**GOAL OF THE EXERCISE**
Lines in the listing below that hold "work" are the ones to copy.

**DATA TO PROCESS**
- - -

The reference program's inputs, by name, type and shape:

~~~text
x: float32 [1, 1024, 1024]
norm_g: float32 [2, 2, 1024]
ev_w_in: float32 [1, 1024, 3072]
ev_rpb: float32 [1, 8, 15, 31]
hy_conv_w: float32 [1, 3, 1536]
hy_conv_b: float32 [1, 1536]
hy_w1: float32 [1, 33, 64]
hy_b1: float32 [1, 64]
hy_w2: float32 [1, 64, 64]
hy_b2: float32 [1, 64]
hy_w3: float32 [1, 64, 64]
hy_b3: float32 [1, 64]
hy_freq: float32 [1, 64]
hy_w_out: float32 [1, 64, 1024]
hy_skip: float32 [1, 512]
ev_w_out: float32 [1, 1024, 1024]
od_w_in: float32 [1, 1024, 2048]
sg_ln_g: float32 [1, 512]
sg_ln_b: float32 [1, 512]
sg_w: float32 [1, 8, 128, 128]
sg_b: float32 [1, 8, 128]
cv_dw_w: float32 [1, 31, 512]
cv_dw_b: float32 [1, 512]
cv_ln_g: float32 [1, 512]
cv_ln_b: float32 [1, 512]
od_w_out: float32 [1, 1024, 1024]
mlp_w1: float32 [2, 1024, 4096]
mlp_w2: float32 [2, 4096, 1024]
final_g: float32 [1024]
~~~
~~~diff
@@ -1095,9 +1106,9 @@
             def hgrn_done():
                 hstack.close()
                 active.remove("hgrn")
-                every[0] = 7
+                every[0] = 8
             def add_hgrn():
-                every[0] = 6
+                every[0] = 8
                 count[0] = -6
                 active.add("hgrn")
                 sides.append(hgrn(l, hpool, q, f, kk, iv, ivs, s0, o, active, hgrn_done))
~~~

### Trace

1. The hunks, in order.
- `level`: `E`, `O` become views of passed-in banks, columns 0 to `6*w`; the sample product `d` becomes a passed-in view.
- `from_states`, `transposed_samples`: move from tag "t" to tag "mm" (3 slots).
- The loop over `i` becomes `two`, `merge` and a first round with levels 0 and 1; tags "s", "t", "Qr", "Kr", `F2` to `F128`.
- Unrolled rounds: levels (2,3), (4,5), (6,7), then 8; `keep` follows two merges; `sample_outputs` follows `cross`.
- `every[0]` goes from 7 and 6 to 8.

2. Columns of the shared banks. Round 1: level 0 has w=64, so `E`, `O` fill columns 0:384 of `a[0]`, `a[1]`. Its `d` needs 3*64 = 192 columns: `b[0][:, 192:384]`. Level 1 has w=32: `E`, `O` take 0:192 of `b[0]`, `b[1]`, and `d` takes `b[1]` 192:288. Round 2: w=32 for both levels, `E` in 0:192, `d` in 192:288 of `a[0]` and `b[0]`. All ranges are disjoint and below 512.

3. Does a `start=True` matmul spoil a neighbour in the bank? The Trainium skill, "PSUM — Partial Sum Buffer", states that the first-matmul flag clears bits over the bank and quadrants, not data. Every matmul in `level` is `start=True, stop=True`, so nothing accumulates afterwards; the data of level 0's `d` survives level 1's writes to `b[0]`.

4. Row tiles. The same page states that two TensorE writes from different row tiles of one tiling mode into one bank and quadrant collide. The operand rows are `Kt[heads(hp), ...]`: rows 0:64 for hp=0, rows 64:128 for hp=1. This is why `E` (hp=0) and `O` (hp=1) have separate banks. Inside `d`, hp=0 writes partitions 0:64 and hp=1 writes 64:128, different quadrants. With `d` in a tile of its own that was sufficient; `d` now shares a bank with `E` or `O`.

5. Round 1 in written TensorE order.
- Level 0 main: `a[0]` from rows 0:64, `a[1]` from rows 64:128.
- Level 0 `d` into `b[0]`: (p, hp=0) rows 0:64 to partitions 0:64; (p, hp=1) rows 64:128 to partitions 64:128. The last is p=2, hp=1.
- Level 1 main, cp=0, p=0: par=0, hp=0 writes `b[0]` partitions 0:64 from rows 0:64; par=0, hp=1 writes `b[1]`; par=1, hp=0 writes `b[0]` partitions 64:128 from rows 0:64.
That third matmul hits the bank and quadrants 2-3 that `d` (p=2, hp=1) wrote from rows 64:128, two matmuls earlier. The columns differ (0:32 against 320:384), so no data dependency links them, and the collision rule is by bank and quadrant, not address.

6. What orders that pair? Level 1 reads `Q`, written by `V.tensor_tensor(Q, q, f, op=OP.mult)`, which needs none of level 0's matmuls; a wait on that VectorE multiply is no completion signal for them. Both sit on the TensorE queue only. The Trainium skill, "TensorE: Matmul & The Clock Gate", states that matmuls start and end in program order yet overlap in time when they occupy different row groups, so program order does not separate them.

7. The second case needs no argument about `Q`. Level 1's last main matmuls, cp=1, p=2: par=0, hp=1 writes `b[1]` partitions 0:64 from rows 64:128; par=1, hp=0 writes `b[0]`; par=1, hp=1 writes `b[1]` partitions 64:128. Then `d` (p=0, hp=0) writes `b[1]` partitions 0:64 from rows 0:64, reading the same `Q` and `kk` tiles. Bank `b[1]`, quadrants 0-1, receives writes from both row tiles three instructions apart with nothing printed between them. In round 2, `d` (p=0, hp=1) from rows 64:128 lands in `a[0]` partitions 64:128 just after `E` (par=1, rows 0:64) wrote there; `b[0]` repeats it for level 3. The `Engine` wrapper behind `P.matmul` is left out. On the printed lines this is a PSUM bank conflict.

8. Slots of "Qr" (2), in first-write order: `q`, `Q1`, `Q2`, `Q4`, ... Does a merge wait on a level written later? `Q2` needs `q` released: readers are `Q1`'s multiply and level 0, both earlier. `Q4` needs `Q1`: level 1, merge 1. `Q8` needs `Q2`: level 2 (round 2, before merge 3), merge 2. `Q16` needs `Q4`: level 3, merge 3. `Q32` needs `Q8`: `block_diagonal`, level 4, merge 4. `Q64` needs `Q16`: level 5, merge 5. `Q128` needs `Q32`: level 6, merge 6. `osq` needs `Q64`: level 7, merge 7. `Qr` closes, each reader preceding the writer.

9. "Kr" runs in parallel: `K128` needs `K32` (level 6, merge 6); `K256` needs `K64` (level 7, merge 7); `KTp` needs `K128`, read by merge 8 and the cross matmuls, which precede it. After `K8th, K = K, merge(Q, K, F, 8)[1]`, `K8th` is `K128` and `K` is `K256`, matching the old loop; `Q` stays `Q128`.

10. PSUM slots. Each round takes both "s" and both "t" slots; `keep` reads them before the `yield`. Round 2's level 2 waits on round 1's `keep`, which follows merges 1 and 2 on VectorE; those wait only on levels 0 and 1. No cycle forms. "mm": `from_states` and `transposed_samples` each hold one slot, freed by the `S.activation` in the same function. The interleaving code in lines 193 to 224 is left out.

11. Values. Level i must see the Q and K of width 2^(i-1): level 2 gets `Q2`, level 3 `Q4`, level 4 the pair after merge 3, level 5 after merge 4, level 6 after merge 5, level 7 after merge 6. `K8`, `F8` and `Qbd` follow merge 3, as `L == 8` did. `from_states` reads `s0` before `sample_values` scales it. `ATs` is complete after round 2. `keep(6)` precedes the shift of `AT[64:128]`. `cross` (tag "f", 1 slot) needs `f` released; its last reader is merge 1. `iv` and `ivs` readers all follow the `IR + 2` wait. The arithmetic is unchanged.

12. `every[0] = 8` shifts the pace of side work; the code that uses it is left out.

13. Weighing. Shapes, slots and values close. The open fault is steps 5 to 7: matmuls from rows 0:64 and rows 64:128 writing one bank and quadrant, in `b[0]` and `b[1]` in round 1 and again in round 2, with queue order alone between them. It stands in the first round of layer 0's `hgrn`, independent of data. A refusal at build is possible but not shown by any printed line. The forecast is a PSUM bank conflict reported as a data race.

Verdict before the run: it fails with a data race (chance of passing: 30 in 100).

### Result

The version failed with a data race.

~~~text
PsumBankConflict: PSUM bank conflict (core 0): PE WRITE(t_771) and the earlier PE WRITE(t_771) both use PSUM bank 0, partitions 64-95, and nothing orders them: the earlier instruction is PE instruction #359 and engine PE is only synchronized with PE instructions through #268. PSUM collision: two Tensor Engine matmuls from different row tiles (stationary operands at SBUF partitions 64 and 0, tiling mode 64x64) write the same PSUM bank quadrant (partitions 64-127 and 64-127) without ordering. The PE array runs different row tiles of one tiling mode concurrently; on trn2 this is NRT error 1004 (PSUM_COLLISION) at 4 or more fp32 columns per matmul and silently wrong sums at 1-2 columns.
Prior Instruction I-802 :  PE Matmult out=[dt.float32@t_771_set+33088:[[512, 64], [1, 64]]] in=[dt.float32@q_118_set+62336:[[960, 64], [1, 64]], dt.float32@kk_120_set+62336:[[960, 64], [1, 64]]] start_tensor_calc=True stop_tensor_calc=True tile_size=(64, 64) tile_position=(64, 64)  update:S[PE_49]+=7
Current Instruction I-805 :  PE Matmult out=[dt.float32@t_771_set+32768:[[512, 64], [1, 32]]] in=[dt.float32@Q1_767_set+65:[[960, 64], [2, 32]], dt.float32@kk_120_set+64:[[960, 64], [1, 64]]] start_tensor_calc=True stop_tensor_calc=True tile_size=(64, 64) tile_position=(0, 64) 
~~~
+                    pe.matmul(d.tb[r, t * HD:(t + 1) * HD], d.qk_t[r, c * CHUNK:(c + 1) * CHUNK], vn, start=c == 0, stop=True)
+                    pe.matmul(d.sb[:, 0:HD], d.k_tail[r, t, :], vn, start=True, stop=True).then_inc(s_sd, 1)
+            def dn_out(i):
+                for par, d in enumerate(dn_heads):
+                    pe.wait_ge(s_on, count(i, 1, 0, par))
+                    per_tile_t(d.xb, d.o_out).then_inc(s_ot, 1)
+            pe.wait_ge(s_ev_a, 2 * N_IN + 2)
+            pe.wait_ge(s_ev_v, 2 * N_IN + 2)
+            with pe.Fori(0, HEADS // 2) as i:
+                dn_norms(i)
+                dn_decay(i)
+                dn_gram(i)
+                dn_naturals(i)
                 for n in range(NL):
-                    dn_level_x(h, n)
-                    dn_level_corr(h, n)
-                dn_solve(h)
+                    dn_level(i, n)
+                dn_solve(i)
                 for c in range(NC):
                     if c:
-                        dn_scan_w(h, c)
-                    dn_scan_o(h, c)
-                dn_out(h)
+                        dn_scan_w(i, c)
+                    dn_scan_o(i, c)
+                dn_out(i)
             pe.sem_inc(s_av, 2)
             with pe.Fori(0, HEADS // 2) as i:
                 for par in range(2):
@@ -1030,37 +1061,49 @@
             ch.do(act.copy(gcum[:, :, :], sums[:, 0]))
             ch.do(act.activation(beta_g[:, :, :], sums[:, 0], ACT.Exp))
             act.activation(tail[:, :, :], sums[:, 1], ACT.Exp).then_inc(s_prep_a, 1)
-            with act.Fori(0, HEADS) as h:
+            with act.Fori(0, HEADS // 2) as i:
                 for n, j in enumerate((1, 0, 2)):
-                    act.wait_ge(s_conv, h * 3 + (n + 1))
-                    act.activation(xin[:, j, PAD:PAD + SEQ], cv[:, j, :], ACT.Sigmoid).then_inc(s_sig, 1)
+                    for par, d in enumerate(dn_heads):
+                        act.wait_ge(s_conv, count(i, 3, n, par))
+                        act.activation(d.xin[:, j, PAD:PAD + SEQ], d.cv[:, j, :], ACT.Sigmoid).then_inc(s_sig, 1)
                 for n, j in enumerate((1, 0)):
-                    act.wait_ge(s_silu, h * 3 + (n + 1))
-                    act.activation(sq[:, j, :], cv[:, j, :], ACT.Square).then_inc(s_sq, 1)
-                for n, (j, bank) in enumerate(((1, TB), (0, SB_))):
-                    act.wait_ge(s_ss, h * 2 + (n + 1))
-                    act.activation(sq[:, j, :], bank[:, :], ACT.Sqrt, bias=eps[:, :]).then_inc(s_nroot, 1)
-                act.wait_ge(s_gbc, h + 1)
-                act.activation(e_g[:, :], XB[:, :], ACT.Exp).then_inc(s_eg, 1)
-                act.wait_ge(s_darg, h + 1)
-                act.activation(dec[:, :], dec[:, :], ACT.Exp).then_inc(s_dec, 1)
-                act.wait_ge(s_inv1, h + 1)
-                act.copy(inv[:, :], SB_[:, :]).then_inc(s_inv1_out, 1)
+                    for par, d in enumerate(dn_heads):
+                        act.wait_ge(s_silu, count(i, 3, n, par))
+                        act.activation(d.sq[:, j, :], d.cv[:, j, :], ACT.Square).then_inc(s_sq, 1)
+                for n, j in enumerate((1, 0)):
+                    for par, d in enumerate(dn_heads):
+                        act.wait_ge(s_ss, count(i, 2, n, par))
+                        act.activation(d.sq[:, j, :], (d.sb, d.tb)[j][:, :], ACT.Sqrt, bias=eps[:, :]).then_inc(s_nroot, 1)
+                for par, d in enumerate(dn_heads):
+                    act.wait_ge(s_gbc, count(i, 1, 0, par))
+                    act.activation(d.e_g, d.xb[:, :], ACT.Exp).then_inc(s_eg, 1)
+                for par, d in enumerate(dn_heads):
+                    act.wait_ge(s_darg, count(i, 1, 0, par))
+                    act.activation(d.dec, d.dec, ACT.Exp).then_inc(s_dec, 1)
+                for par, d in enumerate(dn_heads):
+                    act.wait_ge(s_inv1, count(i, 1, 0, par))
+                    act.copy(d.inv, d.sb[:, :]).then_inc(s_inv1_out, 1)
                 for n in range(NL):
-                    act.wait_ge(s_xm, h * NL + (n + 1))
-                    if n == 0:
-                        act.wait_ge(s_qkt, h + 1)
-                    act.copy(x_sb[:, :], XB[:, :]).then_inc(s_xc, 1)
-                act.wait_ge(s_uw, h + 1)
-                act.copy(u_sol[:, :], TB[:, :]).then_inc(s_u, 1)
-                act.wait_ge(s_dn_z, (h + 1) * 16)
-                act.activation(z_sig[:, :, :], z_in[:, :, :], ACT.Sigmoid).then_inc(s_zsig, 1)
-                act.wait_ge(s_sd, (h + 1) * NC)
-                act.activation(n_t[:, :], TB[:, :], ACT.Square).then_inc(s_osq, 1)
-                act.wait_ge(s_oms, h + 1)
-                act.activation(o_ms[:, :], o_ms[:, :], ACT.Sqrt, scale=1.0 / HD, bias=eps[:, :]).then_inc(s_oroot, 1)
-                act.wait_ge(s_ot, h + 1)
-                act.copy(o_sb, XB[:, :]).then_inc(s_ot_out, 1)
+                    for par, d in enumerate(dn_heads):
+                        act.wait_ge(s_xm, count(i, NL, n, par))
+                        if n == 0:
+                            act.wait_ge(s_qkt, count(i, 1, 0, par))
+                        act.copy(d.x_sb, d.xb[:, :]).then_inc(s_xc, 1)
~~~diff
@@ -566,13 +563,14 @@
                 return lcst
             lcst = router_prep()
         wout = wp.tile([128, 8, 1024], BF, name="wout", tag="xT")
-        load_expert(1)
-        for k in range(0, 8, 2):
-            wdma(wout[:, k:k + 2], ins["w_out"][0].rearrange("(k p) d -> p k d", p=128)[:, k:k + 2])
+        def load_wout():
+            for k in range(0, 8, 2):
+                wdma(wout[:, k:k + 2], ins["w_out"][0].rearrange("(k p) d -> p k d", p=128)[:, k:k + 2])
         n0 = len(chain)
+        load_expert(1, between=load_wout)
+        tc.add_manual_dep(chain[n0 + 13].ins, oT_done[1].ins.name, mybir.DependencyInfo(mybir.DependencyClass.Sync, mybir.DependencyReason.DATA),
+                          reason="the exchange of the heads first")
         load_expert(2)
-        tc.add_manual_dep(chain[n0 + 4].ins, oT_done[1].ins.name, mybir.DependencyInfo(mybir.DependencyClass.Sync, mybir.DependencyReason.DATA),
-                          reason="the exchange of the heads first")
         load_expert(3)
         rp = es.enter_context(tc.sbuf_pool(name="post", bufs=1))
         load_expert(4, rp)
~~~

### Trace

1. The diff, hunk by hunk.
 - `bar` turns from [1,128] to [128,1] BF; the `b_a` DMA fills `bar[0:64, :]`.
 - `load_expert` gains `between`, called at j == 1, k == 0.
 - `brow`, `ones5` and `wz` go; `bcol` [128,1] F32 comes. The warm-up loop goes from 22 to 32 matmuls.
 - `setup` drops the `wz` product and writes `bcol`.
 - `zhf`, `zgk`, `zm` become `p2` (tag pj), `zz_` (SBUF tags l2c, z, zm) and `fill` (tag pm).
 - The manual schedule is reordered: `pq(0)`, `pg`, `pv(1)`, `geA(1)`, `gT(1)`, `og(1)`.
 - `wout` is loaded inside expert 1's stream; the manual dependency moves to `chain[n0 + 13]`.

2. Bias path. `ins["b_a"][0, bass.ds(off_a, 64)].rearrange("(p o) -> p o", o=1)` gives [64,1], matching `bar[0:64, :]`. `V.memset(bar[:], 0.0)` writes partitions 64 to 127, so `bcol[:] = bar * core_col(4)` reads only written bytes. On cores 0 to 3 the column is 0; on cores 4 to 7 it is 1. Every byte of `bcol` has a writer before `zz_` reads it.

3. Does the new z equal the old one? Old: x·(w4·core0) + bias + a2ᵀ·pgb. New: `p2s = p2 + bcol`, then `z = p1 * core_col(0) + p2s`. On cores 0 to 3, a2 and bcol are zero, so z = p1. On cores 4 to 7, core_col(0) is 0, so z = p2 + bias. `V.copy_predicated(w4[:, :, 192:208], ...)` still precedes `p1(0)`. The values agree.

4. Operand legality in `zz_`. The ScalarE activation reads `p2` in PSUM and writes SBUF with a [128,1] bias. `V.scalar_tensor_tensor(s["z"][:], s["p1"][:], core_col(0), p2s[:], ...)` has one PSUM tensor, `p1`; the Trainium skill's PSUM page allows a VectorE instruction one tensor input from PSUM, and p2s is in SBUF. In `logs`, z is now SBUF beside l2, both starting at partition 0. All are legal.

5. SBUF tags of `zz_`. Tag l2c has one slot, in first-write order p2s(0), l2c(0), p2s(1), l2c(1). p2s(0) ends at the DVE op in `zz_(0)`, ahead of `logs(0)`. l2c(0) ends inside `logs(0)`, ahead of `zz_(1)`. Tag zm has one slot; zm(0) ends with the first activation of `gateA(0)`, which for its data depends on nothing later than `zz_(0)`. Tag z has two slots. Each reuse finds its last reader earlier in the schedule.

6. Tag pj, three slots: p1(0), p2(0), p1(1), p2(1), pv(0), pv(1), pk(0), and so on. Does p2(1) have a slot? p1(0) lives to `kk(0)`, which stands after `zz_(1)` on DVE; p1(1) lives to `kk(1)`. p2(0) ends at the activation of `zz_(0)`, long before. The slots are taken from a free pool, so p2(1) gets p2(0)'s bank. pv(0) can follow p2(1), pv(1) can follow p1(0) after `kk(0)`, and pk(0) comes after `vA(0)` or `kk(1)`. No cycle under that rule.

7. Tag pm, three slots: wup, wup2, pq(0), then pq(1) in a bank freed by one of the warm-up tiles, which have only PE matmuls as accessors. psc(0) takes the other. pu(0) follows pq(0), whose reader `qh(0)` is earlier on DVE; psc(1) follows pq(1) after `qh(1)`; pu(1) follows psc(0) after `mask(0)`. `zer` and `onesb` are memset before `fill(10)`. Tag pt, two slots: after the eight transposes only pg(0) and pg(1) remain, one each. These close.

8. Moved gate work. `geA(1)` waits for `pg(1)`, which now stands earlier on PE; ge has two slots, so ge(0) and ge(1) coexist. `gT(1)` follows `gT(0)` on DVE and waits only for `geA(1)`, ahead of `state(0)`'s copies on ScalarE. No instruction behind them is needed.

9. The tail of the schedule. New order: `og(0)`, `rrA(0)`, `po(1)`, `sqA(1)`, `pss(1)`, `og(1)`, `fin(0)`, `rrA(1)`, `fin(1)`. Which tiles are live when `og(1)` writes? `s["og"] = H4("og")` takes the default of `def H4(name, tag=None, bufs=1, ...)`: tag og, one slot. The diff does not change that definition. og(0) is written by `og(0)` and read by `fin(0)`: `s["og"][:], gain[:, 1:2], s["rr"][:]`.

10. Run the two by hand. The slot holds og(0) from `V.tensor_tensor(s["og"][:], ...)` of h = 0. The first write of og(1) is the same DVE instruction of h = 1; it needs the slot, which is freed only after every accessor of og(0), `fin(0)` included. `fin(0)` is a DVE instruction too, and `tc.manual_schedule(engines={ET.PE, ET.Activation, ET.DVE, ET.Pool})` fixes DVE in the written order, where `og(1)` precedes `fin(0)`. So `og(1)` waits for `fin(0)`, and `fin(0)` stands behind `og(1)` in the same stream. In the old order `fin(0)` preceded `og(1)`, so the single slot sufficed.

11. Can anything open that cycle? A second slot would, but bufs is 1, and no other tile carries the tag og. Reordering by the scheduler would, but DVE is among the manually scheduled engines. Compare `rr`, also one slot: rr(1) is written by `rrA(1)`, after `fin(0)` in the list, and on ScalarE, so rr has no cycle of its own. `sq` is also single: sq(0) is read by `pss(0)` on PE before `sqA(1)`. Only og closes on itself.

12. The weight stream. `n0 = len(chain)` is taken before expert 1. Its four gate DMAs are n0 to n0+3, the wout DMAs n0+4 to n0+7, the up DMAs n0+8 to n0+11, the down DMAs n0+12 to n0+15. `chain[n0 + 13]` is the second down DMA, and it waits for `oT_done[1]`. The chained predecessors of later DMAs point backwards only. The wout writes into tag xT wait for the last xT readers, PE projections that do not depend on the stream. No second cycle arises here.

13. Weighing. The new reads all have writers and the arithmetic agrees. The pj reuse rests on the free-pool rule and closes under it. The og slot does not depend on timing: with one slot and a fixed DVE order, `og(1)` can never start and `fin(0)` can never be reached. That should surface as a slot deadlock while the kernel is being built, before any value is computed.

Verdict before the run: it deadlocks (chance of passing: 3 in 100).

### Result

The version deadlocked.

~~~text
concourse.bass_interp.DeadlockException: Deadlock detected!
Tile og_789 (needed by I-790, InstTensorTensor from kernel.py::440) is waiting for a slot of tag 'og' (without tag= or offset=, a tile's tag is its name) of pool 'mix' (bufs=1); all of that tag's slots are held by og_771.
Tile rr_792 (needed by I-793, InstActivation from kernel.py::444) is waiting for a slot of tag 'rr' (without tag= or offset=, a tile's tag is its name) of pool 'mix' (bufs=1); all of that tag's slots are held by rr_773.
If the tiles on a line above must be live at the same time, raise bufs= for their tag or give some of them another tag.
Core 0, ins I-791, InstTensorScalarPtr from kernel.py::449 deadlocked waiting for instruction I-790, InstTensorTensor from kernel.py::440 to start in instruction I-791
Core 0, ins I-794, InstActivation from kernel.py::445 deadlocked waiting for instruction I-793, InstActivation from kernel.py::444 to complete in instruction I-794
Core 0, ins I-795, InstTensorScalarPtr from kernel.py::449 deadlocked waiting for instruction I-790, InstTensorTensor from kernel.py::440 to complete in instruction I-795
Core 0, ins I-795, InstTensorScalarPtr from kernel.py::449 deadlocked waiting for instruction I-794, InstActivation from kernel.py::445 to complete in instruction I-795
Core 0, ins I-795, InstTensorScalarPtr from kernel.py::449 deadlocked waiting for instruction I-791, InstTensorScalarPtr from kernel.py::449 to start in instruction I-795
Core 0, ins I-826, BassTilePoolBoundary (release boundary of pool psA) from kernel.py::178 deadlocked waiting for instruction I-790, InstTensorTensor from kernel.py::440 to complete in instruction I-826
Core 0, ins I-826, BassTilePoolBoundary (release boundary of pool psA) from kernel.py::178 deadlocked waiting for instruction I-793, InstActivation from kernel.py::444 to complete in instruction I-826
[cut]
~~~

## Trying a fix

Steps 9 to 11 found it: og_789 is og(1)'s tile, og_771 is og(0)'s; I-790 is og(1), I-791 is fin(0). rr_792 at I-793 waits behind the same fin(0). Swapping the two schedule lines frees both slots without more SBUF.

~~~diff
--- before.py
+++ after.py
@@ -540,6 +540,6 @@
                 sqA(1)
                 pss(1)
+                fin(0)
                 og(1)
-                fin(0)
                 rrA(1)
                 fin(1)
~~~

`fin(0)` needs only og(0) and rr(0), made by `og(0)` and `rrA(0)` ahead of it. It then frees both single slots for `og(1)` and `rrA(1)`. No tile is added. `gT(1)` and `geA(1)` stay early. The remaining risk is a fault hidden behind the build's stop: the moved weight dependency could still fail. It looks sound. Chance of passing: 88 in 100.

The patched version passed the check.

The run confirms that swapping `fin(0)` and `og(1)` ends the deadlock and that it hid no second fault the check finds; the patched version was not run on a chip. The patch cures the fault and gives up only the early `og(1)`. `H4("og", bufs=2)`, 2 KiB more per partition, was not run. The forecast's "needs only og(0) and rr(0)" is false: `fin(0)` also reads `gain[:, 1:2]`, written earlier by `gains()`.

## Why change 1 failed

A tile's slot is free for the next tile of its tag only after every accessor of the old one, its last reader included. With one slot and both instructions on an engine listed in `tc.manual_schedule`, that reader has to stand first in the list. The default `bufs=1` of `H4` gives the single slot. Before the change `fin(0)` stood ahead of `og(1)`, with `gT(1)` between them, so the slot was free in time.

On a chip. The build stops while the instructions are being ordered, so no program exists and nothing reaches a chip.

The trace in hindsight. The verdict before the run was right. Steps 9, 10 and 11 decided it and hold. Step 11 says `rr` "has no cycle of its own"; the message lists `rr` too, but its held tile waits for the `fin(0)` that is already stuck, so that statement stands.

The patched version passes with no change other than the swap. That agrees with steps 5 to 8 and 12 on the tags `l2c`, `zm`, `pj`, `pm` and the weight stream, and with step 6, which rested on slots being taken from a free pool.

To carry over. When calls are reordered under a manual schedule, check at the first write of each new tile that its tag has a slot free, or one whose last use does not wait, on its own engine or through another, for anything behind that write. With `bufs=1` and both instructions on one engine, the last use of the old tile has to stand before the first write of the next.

- - -

**FINAL ANSWER**
12. `every[0] = 8` shifts the pace of side work; the code that uses it is left out.
8. Moved gate work. `geA(1)` waits for `pg(1)`, which now stands earlier on PE; ge has two slots, so ge(0) and ge(1) coexist. `gT(1)` follows `gT(0)` on DVE and waits only for `geA(1)`, ahead of `state(0)`'s copies on ScalarE. No instruction behind them is needed.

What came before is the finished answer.